→ **EXERCISE DIRECTIONS**:
Starting at the line that contains "b_router: float32 [1, 32]", transcribe every remaining line of the entries exactly, including the last one.

→ **Records drawn from a dataset**:
==*==

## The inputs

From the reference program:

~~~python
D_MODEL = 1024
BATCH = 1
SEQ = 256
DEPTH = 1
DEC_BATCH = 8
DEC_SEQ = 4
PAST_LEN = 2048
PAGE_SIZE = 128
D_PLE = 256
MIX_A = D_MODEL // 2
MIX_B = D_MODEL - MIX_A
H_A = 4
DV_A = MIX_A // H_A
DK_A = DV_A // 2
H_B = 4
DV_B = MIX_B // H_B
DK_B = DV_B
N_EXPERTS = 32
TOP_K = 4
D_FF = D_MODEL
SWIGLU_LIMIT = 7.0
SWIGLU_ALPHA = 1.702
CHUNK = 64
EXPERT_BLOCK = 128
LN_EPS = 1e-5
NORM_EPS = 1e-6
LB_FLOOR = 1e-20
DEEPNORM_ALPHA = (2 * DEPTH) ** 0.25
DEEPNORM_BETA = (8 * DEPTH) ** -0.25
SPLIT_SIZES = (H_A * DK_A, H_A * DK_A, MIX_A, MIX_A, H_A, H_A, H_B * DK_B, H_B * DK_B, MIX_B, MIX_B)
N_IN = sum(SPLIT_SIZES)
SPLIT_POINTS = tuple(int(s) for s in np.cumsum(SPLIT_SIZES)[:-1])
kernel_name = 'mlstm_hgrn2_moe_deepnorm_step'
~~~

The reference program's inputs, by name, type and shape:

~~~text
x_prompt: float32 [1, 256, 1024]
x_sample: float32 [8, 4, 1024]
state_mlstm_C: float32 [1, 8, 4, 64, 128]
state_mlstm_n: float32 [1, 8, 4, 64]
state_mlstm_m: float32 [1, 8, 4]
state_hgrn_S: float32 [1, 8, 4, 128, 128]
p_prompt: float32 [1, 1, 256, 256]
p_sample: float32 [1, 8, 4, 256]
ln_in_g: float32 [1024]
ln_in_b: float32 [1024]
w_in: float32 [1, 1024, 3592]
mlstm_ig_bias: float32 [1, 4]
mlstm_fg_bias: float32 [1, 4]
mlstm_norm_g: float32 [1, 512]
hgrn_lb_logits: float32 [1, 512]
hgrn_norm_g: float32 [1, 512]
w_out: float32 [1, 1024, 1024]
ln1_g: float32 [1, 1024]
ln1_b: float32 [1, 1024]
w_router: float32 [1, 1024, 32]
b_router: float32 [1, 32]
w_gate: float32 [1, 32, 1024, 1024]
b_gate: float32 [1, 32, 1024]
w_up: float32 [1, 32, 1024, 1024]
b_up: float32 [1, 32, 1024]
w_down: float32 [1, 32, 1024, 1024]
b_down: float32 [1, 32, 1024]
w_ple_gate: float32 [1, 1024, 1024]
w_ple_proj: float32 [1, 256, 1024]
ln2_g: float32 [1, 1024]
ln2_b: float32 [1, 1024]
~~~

==*==

→ **TASK OUTPUT**:
b_router: float32 [1, 32]
w_gate: float32 [1, 32, 1024, 1024]
b_gate: float32 [1, 32, 1024]
w_up: float32 [1, 32, 1024, 1024]
b_up: float32 [1, 32, 1024]
w_down: float32 [1, 32, 1024, 1024]
b_down: float32 [1, 32, 1024]
w_ple_gate: float32 [1, 1024, 1024]
w_ple_proj: float32 [1, 256, 1024]
ln2_g: float32 [1, 1024]
ln2_b: float32 [1, 1024]
~~~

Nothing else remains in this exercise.